Find the lines below that include the word "return" and state how many there are, adding nothing.

[Records drawn from a dataset]
════

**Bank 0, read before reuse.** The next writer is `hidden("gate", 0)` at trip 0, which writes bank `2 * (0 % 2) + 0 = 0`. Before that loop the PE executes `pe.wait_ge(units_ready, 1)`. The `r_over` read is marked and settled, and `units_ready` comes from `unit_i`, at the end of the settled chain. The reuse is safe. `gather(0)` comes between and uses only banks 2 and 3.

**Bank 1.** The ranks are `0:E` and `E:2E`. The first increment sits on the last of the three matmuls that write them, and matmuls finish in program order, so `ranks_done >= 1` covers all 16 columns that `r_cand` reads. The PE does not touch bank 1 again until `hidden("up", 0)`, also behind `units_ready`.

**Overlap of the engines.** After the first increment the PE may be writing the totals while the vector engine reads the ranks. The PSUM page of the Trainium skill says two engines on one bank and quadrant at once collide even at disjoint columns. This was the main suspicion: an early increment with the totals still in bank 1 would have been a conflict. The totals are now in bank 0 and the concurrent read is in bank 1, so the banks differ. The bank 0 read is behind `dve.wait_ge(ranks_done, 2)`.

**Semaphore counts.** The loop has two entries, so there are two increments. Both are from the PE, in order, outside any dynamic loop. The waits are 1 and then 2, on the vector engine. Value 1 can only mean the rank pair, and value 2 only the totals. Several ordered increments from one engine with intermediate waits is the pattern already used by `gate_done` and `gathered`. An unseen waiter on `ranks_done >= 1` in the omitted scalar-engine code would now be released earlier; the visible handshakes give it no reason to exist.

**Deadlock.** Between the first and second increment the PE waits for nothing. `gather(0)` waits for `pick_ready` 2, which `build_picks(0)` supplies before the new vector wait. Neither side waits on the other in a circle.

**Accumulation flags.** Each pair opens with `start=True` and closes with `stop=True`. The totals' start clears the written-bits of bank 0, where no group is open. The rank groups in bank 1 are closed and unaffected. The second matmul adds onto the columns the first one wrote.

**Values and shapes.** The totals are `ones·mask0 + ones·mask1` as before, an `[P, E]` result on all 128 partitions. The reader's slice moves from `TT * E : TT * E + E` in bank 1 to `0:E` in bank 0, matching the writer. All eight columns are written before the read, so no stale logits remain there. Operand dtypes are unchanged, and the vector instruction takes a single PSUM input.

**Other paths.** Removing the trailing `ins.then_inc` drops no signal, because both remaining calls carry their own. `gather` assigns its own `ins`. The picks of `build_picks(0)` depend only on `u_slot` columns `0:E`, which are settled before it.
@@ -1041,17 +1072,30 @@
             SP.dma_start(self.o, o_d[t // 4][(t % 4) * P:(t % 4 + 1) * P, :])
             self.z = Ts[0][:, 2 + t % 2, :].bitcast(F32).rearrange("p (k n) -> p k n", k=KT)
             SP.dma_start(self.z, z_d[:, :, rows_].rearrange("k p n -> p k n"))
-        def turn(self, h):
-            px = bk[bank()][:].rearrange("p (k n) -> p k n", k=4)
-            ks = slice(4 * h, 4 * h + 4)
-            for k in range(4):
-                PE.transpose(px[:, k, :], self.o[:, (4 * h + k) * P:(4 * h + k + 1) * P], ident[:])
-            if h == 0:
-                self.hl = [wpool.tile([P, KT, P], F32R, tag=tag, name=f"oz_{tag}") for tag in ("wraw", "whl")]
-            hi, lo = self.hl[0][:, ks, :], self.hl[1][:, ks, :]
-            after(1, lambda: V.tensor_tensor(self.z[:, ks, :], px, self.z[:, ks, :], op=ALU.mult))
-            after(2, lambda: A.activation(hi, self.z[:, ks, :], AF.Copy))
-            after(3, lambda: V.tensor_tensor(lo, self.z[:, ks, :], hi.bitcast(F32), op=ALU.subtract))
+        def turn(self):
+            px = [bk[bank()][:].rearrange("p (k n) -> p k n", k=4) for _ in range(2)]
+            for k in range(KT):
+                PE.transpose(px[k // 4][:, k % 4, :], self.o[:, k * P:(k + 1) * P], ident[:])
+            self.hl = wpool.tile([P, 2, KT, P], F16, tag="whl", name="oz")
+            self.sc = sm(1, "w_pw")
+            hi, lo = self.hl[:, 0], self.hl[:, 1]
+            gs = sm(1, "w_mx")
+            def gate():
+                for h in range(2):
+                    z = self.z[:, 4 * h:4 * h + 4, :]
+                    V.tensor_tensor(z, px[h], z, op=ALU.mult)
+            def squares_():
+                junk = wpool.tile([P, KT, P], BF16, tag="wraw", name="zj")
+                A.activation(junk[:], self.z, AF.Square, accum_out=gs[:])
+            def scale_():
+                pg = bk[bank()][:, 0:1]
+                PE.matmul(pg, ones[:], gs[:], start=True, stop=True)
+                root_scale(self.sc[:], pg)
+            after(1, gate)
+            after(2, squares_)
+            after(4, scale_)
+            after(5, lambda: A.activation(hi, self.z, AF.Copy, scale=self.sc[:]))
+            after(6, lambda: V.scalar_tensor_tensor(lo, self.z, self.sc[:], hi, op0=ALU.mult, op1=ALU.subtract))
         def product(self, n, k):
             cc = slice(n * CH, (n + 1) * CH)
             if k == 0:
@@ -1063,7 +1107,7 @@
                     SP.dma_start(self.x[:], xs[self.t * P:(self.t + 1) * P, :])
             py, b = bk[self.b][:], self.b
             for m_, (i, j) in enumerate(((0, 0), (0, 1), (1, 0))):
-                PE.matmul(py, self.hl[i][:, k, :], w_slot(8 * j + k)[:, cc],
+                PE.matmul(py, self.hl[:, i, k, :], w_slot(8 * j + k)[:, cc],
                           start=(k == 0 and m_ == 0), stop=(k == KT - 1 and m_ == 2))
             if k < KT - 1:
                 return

════

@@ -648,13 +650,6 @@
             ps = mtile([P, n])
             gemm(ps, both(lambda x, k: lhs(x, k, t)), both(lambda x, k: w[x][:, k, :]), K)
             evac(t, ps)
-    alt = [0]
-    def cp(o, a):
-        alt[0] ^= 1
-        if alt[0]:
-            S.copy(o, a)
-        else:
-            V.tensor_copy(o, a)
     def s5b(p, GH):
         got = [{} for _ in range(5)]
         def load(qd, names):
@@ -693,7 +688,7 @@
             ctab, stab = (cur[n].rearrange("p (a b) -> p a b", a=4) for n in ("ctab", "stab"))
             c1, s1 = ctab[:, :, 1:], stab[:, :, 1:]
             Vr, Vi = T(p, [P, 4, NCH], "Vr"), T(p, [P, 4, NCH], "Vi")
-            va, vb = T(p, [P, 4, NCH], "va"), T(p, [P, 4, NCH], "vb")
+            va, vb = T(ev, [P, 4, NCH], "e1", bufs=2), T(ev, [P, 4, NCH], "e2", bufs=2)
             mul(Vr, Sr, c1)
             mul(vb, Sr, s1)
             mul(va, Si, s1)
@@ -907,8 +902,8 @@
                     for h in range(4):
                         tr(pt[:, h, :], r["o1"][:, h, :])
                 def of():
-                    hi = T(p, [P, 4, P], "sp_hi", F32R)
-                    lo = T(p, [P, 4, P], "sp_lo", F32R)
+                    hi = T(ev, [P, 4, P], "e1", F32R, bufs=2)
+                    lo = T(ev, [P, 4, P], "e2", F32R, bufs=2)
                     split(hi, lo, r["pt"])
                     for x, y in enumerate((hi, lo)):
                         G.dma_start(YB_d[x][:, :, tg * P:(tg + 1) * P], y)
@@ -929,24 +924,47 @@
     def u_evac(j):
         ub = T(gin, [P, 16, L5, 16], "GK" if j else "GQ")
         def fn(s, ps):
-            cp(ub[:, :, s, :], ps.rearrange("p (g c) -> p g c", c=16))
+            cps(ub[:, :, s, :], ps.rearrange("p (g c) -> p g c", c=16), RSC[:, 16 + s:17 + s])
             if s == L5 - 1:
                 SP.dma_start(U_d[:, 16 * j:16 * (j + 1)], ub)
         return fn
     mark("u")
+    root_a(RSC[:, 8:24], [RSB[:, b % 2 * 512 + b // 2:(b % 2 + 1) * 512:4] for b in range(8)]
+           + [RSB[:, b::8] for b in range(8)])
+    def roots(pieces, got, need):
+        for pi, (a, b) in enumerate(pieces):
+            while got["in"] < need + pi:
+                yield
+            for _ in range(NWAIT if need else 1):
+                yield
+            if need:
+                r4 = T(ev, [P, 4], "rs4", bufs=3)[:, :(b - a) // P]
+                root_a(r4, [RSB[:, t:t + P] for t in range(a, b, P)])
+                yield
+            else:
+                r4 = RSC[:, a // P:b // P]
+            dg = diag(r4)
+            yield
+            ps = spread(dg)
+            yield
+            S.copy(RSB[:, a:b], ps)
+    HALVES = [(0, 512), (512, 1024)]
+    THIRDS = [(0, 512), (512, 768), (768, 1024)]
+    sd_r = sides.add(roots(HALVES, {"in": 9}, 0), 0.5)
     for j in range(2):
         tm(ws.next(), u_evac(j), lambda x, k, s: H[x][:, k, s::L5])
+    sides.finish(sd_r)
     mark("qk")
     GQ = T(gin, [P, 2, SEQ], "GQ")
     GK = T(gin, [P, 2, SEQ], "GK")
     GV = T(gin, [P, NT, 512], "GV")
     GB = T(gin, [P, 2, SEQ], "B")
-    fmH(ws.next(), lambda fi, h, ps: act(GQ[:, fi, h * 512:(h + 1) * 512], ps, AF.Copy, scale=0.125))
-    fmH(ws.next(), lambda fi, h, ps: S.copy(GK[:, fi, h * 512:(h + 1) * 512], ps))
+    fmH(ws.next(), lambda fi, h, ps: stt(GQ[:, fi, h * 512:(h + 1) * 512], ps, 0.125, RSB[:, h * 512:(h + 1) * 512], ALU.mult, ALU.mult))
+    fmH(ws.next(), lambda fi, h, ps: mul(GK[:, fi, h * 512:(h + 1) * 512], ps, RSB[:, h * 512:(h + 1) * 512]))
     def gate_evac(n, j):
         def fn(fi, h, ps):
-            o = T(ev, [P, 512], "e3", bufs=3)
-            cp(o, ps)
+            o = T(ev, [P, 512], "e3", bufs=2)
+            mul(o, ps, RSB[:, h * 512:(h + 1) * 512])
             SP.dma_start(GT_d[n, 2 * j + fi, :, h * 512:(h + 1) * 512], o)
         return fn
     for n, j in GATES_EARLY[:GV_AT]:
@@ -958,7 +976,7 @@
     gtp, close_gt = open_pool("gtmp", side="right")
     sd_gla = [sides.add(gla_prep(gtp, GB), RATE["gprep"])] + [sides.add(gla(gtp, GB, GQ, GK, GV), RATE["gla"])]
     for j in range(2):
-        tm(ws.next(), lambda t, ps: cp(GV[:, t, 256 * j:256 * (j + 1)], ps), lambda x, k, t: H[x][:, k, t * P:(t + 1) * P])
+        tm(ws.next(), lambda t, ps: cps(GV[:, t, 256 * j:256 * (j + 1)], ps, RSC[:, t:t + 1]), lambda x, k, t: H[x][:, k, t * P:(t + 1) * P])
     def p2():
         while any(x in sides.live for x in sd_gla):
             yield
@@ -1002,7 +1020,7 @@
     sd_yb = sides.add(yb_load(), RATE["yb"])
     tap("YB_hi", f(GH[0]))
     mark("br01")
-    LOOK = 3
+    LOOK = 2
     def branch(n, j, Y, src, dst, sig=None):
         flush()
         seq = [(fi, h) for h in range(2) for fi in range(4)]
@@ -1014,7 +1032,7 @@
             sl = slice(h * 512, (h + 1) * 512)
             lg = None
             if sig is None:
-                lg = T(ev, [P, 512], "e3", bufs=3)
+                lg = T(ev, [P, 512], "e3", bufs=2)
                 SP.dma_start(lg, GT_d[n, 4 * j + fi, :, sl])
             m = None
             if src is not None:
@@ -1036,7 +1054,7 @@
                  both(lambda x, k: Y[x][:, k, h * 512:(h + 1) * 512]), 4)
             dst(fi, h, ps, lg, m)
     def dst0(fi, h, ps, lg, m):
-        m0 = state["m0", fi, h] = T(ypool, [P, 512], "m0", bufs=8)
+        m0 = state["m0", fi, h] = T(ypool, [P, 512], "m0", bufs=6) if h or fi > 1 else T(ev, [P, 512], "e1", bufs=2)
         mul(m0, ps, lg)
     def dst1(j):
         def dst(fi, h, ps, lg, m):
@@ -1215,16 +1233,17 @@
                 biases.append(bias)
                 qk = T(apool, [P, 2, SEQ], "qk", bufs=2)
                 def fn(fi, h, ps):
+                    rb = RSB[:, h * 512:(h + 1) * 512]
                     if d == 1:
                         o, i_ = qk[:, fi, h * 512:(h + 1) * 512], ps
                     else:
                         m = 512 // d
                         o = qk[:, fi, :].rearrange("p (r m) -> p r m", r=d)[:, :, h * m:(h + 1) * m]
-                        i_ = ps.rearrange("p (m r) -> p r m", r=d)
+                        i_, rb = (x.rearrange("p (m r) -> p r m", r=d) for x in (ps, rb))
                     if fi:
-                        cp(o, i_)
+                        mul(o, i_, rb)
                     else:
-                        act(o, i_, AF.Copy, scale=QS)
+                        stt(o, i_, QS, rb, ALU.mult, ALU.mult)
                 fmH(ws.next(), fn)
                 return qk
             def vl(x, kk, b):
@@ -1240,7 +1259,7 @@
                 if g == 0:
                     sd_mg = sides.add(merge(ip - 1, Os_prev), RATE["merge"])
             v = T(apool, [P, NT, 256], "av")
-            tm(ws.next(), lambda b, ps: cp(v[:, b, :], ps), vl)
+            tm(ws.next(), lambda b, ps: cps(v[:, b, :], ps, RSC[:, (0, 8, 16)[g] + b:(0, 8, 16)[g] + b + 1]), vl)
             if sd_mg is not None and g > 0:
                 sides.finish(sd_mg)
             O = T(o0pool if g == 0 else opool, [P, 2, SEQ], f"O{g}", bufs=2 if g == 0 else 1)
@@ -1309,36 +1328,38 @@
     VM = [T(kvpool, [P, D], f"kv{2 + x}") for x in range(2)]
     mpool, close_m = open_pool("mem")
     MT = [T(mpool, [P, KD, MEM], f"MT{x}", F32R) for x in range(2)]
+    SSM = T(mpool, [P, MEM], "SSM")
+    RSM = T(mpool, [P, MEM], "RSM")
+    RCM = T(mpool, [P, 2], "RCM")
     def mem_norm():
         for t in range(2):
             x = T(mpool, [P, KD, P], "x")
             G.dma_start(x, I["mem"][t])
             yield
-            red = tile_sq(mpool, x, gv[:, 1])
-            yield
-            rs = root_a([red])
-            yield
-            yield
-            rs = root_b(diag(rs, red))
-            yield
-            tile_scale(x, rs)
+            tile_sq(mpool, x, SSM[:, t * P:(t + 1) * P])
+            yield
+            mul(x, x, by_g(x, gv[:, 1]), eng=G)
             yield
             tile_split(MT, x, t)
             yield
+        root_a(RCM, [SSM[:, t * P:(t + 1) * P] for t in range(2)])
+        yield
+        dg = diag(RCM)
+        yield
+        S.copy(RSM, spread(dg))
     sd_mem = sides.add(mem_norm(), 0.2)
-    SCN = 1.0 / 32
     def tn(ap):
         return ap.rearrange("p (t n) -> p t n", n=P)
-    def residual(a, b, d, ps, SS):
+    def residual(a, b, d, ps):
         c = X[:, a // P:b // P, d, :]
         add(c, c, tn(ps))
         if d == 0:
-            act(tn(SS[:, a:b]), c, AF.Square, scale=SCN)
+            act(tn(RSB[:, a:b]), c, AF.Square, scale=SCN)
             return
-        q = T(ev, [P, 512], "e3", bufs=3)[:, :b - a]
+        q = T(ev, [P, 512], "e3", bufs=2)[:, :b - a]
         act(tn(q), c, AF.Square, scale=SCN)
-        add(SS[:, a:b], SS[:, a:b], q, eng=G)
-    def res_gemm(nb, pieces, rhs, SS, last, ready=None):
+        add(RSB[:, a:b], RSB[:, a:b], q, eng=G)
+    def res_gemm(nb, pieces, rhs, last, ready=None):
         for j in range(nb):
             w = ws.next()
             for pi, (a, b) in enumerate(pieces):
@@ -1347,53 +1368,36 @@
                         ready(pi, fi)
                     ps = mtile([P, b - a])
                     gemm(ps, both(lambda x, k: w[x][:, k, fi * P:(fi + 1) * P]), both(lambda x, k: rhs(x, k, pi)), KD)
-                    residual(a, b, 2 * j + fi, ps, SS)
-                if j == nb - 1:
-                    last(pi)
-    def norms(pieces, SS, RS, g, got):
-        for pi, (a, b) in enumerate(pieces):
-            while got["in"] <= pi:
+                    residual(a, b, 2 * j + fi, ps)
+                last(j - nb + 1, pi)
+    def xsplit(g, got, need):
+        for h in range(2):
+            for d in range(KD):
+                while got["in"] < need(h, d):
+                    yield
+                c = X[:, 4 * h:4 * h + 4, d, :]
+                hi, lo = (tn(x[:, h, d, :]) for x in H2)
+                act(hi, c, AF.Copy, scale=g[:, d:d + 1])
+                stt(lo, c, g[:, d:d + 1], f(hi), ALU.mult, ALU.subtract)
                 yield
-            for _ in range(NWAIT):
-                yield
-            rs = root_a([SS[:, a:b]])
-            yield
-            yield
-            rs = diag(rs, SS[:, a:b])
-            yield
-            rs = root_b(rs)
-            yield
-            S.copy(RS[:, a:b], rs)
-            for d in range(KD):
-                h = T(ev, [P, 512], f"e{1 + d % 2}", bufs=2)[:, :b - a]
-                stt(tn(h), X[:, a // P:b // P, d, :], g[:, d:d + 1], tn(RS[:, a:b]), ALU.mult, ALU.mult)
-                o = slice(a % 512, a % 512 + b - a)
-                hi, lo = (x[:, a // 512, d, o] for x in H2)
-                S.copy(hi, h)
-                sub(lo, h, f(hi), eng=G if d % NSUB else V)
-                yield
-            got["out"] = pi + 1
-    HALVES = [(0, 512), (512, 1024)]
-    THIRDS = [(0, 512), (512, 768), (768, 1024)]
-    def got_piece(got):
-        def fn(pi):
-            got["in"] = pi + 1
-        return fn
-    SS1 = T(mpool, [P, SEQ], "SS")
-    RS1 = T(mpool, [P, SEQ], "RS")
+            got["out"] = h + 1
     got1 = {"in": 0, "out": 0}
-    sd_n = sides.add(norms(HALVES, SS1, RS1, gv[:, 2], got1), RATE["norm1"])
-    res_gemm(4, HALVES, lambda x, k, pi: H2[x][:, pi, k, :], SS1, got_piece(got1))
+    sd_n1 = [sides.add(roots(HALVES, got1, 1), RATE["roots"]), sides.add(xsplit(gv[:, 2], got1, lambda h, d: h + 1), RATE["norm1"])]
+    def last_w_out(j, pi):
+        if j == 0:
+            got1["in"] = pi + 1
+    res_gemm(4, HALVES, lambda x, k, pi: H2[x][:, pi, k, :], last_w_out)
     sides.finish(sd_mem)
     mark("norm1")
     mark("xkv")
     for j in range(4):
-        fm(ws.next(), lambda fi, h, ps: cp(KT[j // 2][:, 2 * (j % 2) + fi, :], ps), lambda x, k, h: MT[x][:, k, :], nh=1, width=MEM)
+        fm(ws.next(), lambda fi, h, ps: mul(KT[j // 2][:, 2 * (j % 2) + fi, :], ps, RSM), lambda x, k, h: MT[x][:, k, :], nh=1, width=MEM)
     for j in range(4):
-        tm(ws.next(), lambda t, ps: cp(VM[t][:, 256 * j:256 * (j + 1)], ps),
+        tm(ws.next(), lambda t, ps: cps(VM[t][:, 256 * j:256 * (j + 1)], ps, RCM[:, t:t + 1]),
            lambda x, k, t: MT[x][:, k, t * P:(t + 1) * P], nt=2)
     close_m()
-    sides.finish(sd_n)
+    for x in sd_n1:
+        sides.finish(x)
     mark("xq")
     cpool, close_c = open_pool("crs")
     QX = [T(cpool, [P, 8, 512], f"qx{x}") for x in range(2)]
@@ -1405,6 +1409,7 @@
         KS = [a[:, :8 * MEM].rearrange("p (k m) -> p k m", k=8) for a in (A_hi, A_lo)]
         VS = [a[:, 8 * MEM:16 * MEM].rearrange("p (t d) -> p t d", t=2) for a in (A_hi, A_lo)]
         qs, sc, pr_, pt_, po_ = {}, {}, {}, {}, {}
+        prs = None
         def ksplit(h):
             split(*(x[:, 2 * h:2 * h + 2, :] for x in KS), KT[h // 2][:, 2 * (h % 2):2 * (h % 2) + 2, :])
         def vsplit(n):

════

= SOLUTION FOR THIS TASK =
7